**Required action:** Look in the material below for the line with "- PE: layer" and the line with "in layer 1;", then set down exactly those two lines and all lines between, nothing more.
______
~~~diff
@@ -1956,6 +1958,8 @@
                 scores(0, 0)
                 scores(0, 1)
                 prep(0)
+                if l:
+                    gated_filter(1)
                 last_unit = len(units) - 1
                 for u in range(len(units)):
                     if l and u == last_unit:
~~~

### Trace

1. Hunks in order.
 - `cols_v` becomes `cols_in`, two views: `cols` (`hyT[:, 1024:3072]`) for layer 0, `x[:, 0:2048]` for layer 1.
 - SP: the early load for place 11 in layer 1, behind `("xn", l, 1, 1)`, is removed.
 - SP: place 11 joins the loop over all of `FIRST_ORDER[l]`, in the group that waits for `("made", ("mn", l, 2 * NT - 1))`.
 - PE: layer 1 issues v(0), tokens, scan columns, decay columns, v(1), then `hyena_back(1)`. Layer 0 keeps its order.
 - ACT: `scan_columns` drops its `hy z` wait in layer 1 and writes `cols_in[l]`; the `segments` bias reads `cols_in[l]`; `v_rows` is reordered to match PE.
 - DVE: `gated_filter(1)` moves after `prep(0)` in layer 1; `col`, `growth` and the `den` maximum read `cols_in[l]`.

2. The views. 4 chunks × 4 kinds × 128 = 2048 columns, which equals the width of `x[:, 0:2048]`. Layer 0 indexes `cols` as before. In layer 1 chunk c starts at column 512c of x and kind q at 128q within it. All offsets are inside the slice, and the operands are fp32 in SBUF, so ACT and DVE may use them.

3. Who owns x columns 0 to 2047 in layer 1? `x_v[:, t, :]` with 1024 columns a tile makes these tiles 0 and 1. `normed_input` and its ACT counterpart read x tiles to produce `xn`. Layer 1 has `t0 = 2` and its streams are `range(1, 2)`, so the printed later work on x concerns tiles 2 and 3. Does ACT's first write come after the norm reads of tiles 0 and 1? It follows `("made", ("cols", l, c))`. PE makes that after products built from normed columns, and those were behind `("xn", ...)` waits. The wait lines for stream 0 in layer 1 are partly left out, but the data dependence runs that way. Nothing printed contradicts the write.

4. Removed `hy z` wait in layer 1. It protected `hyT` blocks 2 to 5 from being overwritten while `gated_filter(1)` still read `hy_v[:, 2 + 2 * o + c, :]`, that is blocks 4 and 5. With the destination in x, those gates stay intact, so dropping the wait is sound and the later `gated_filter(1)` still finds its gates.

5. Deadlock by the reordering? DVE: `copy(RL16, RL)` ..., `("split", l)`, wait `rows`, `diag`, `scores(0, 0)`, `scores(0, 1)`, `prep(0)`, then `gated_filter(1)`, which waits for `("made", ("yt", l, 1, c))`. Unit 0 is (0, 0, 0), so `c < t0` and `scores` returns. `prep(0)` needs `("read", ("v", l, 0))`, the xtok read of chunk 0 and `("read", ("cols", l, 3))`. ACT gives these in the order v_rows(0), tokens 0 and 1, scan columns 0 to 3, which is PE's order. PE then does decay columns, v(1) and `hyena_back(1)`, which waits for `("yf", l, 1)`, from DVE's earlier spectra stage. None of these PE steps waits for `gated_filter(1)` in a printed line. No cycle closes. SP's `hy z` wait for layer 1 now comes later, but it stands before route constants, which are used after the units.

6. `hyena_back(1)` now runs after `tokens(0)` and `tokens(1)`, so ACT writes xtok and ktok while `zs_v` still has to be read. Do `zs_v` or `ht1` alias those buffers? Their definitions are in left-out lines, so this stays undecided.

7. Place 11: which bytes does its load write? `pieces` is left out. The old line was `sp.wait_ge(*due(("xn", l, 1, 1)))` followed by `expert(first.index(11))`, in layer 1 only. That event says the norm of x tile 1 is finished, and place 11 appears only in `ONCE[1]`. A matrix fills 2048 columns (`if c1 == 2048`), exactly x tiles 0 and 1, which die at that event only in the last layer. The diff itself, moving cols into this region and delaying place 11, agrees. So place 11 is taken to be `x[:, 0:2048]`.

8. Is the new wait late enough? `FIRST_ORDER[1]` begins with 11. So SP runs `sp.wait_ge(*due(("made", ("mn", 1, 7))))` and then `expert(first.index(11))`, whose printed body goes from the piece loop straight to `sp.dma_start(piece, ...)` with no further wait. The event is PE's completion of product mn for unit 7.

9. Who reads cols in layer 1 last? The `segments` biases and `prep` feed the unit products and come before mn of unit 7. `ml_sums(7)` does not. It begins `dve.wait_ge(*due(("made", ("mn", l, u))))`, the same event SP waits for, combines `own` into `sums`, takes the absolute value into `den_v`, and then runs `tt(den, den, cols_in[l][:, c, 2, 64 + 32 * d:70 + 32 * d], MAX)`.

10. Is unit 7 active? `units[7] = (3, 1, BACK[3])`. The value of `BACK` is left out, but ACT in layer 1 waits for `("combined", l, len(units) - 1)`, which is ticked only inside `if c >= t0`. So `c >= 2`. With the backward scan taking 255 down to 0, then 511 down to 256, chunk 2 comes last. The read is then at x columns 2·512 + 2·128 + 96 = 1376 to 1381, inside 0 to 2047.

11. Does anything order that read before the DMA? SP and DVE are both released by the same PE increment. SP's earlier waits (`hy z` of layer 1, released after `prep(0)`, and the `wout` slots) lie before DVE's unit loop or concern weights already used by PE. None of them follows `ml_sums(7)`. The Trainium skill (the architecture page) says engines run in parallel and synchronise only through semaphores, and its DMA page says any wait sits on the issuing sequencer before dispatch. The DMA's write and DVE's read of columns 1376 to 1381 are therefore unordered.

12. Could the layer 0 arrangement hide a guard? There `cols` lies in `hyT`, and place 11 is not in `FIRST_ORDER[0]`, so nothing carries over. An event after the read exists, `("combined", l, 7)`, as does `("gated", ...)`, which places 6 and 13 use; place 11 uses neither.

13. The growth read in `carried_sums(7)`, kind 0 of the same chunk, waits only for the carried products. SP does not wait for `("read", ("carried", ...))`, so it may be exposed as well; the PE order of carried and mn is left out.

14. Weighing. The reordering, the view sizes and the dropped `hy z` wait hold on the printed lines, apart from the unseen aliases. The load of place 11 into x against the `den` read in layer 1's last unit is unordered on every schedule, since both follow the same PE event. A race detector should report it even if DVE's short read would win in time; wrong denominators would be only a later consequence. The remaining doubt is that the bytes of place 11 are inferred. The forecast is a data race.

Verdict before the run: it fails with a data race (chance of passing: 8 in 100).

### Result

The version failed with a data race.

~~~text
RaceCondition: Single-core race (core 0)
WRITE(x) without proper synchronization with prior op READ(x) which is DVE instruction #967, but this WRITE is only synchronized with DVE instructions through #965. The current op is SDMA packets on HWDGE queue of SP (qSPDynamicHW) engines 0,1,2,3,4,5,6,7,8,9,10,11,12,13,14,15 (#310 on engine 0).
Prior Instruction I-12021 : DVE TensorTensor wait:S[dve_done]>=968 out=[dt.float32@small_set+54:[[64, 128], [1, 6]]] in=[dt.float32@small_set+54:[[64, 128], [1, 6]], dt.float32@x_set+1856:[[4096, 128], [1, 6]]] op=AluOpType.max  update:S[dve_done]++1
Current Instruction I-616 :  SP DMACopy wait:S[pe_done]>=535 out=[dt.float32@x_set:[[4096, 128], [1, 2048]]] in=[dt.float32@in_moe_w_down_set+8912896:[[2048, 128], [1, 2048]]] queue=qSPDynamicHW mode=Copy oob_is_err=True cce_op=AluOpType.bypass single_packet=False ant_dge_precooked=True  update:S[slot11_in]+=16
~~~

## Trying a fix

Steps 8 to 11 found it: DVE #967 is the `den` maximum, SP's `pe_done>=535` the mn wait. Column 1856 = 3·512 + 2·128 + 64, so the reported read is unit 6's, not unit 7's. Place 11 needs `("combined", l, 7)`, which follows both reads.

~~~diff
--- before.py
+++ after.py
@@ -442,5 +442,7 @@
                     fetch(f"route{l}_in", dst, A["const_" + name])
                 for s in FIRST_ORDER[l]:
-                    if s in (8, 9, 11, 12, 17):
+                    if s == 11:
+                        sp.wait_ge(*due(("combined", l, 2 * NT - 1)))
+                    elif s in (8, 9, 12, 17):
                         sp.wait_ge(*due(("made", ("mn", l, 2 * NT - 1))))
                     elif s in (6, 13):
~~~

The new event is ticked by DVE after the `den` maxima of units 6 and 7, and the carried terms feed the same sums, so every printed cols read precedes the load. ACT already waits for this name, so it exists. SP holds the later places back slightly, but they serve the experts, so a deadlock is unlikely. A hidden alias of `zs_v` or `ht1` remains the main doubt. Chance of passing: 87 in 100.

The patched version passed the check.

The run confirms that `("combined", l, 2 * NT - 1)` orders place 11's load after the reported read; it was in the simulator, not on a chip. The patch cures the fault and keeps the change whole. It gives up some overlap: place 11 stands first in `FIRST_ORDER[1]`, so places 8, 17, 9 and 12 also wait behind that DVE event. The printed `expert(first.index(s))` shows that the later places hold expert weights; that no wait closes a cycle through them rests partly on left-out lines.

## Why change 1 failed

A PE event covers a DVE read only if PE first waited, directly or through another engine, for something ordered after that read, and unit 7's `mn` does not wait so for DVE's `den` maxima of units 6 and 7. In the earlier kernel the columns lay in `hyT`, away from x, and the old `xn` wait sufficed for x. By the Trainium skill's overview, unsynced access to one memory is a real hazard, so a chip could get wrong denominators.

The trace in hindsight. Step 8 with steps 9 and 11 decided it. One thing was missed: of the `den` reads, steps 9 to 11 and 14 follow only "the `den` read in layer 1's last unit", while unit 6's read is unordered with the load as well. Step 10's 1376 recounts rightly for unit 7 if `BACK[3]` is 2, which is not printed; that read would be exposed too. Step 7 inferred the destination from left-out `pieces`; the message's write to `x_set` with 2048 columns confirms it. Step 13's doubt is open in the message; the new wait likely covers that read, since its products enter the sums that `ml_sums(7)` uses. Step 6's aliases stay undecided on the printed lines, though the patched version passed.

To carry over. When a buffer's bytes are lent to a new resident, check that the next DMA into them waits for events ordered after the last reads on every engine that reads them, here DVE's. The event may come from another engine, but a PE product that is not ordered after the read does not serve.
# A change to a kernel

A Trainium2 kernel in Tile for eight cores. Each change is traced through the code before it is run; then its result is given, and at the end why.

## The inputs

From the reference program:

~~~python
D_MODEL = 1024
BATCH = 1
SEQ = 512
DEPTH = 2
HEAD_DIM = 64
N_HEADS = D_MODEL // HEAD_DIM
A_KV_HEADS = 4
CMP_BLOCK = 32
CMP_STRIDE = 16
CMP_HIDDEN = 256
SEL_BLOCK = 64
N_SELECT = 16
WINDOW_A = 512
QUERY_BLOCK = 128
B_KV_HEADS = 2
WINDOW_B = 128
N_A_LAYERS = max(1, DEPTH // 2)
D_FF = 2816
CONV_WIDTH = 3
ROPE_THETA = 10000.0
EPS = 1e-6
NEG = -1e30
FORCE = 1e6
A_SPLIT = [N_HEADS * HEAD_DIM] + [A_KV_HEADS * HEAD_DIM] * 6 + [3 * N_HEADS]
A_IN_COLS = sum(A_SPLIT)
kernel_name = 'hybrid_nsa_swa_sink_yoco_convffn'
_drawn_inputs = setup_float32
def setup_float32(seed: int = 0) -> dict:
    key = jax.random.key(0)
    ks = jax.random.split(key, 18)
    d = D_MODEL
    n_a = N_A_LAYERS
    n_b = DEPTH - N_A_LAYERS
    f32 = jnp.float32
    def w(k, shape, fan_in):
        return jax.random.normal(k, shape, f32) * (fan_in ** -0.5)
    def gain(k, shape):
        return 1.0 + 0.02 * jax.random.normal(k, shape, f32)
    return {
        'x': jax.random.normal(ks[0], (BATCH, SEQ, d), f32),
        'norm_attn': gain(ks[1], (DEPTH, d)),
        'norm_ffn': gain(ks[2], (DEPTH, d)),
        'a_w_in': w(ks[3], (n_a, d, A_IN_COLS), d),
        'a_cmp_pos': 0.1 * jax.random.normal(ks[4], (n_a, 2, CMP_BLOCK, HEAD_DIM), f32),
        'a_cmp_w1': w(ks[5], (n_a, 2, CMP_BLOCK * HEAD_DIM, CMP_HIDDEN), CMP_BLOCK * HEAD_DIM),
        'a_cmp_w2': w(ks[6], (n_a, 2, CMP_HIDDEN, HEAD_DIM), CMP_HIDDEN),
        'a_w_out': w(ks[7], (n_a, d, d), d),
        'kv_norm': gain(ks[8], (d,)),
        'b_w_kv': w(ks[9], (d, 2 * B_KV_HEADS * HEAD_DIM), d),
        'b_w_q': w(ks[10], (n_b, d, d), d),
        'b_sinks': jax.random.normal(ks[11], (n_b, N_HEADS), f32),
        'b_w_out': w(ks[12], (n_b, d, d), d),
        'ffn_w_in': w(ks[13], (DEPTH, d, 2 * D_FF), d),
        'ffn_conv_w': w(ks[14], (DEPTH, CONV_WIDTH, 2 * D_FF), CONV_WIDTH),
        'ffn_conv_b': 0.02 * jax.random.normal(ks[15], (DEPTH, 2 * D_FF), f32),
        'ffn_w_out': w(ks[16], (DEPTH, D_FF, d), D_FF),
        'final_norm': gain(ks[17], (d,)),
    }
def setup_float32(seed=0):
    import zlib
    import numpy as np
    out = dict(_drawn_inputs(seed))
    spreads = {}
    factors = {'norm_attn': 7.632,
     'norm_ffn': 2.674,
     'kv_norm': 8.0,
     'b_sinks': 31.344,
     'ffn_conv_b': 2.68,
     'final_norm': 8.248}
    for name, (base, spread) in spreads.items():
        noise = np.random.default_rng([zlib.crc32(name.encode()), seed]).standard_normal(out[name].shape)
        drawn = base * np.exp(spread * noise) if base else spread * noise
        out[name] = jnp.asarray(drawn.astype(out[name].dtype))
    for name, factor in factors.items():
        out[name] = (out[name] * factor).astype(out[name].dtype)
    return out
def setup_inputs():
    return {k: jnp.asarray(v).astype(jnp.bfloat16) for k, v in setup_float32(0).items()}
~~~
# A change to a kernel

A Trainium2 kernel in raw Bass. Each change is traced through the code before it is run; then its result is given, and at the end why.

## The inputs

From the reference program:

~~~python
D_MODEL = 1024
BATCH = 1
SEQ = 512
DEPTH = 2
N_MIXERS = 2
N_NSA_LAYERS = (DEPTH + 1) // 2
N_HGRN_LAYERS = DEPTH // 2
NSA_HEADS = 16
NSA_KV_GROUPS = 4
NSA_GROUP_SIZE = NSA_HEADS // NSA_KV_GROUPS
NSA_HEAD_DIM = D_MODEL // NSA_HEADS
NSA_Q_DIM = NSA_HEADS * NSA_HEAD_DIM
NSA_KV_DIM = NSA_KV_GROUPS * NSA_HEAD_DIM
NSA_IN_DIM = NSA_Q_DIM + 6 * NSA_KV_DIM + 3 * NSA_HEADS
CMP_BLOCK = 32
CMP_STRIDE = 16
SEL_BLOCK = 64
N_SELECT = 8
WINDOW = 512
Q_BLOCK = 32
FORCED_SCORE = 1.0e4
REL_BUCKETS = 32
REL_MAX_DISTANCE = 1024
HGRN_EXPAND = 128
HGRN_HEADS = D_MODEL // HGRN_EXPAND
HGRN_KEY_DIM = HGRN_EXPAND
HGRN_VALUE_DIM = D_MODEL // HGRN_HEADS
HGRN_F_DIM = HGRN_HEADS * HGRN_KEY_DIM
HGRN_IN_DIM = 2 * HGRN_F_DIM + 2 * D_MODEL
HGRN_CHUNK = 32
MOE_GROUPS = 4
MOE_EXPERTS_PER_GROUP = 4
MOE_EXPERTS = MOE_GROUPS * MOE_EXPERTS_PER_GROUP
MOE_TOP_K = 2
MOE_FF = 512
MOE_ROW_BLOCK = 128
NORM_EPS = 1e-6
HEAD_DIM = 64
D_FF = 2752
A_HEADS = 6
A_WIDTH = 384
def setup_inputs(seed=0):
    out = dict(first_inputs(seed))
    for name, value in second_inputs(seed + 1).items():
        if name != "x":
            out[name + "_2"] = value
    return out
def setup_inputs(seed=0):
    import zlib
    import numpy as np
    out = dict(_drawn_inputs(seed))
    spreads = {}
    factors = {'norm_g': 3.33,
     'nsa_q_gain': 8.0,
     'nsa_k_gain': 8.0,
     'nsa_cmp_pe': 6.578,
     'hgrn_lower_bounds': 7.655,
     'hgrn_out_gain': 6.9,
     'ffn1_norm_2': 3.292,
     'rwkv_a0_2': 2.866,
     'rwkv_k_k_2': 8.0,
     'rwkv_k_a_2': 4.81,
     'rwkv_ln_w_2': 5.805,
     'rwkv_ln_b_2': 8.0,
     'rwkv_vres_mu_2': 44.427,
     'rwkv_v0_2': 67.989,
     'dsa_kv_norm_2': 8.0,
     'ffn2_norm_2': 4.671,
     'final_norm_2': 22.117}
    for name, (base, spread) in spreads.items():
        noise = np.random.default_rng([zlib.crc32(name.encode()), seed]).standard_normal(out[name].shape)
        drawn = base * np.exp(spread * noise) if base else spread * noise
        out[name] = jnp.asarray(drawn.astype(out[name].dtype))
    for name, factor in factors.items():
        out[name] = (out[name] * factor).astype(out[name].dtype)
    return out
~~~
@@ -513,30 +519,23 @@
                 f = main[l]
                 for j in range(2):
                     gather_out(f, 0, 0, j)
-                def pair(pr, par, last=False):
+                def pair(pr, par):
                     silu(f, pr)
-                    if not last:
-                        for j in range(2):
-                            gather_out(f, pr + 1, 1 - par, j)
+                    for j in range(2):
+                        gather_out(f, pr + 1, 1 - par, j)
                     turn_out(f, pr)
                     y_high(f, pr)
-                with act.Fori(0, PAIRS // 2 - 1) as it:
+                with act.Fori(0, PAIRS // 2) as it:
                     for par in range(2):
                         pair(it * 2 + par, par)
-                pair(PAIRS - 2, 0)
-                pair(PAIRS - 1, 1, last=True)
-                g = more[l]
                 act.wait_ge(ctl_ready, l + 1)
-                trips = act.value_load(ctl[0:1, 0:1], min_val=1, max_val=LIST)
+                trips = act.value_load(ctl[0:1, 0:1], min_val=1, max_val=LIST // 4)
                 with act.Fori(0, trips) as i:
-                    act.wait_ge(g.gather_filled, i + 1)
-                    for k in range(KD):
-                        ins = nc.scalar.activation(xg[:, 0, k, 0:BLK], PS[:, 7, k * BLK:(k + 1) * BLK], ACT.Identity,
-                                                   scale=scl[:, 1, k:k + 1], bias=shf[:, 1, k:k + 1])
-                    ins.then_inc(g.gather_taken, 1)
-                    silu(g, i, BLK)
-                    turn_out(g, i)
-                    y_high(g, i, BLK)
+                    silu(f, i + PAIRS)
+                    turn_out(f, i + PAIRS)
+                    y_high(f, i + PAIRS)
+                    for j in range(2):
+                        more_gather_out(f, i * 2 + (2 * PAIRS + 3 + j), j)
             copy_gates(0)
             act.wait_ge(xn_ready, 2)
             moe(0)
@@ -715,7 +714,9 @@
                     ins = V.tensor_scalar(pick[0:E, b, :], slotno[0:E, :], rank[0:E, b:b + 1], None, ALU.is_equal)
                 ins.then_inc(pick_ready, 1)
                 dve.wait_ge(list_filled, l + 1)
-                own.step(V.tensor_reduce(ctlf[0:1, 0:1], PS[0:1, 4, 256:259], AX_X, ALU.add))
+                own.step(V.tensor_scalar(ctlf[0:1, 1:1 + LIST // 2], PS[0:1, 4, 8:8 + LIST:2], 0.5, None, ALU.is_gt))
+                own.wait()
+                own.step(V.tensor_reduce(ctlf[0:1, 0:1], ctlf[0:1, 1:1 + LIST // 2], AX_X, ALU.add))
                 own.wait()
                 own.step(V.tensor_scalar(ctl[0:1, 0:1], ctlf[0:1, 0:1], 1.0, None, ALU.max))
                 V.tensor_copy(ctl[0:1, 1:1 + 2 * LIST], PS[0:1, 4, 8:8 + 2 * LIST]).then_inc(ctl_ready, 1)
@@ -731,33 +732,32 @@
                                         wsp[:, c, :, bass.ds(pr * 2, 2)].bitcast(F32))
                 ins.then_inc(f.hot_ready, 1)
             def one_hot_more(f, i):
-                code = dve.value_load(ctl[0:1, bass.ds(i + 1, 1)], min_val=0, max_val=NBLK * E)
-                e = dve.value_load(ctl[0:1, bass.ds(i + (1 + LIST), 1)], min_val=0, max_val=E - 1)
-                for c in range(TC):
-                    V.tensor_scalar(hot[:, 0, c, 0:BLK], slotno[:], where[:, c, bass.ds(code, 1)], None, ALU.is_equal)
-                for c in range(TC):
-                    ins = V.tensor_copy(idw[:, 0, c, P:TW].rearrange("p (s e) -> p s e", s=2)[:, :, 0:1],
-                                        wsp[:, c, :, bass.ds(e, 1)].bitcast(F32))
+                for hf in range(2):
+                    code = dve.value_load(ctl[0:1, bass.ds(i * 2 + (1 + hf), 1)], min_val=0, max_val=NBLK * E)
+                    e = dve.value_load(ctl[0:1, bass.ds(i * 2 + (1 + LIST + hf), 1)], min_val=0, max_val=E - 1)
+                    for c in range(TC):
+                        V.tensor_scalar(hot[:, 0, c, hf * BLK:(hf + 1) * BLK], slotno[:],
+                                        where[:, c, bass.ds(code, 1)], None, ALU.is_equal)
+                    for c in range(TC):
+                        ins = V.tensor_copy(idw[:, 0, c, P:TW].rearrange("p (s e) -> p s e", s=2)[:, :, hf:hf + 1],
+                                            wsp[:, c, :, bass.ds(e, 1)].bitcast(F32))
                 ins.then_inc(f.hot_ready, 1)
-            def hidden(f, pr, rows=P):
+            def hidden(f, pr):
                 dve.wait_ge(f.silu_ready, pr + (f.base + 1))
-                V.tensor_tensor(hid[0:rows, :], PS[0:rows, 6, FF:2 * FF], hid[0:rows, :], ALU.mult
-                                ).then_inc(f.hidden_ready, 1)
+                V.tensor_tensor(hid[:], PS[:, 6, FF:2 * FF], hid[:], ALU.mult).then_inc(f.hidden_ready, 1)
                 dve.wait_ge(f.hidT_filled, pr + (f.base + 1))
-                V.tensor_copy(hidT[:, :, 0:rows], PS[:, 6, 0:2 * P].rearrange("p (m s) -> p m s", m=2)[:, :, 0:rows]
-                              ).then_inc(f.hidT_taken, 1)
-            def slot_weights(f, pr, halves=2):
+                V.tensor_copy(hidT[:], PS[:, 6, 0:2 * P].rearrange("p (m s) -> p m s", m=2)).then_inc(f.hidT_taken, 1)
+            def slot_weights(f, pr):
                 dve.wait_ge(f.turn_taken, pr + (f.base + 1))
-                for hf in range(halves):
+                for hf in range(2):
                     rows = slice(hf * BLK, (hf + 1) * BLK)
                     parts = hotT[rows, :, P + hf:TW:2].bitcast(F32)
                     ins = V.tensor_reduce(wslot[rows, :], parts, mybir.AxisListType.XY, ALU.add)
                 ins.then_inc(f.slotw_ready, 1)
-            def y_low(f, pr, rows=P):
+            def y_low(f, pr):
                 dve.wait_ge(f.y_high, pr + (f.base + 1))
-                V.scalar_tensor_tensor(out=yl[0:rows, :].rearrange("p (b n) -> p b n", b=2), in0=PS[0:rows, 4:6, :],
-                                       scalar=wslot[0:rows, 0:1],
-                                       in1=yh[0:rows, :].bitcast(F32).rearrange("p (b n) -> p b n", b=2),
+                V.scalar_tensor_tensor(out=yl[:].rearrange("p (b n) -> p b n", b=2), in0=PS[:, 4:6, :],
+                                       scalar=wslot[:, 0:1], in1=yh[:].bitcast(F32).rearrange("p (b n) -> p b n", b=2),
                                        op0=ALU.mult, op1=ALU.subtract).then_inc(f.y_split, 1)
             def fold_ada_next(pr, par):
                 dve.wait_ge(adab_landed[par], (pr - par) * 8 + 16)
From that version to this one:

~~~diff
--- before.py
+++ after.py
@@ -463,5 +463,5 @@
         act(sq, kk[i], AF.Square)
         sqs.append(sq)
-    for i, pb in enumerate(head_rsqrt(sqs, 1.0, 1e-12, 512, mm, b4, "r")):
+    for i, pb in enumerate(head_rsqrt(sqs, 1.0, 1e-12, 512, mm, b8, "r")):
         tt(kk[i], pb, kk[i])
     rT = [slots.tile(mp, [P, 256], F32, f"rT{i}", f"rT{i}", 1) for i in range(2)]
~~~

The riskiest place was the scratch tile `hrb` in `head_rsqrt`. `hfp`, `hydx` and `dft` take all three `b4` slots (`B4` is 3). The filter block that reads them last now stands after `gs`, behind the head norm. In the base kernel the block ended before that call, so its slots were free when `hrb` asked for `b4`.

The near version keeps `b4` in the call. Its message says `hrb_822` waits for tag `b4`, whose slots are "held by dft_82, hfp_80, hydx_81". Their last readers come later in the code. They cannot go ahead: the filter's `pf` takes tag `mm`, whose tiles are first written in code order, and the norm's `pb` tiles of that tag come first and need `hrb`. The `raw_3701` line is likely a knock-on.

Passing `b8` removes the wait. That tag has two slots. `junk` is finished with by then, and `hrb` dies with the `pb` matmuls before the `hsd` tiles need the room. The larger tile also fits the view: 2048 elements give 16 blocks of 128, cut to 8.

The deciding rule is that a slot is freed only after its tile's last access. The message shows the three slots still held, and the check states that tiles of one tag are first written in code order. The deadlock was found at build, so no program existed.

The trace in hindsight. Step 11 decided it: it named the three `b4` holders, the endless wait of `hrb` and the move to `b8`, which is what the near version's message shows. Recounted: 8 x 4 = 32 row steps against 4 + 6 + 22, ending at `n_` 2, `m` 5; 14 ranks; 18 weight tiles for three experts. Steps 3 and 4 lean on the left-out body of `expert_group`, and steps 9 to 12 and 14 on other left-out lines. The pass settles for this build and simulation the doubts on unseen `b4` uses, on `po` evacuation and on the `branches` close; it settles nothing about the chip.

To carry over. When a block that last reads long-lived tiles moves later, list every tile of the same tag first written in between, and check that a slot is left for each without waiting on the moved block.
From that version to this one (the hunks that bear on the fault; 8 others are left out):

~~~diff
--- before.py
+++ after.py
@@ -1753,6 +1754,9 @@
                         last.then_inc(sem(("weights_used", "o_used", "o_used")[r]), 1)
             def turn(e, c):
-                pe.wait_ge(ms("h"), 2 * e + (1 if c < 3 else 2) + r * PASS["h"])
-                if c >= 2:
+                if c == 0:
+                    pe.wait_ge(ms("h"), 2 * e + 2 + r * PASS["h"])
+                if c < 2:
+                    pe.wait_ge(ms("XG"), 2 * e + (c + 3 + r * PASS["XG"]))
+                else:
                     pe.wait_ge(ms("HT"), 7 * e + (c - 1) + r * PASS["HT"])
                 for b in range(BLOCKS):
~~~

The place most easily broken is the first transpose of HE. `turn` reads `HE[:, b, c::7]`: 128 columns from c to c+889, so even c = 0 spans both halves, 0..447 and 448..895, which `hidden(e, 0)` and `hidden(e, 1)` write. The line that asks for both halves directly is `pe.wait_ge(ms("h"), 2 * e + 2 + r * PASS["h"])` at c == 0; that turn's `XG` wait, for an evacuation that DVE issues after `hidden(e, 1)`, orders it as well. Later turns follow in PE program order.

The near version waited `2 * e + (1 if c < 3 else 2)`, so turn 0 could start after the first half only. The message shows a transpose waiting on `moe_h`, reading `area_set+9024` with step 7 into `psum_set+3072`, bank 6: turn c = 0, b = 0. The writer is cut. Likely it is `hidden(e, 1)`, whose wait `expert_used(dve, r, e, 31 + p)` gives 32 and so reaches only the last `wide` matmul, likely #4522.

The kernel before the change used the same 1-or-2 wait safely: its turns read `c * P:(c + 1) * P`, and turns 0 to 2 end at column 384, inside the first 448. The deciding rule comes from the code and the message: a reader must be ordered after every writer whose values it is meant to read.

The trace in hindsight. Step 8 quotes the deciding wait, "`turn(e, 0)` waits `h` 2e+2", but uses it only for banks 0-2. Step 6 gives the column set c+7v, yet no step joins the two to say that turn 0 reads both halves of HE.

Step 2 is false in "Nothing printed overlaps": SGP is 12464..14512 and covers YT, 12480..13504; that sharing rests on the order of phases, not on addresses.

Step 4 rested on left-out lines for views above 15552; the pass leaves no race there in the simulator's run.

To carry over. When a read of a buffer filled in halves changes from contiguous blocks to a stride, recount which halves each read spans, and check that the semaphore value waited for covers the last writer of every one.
______
**Response to this task:**
 - PE: layer 1 issues v(0), tokens, scan columns, decay columns, v(1), then `hyena_back(1)`. Layer 0 keeps its order.
 - ACT: `scan_columns` drops its `hy z` wait in layer 1 and writes `cols_in[l]`; the `segments` bias reads `cols_in[l]`; `v_rows` is reordered to match PE.
 - DVE: `gated_filter(1)` moves after `prep(0)` in layer 1; `col`, `growth` and the `den` maximum read `cols_in[l]`.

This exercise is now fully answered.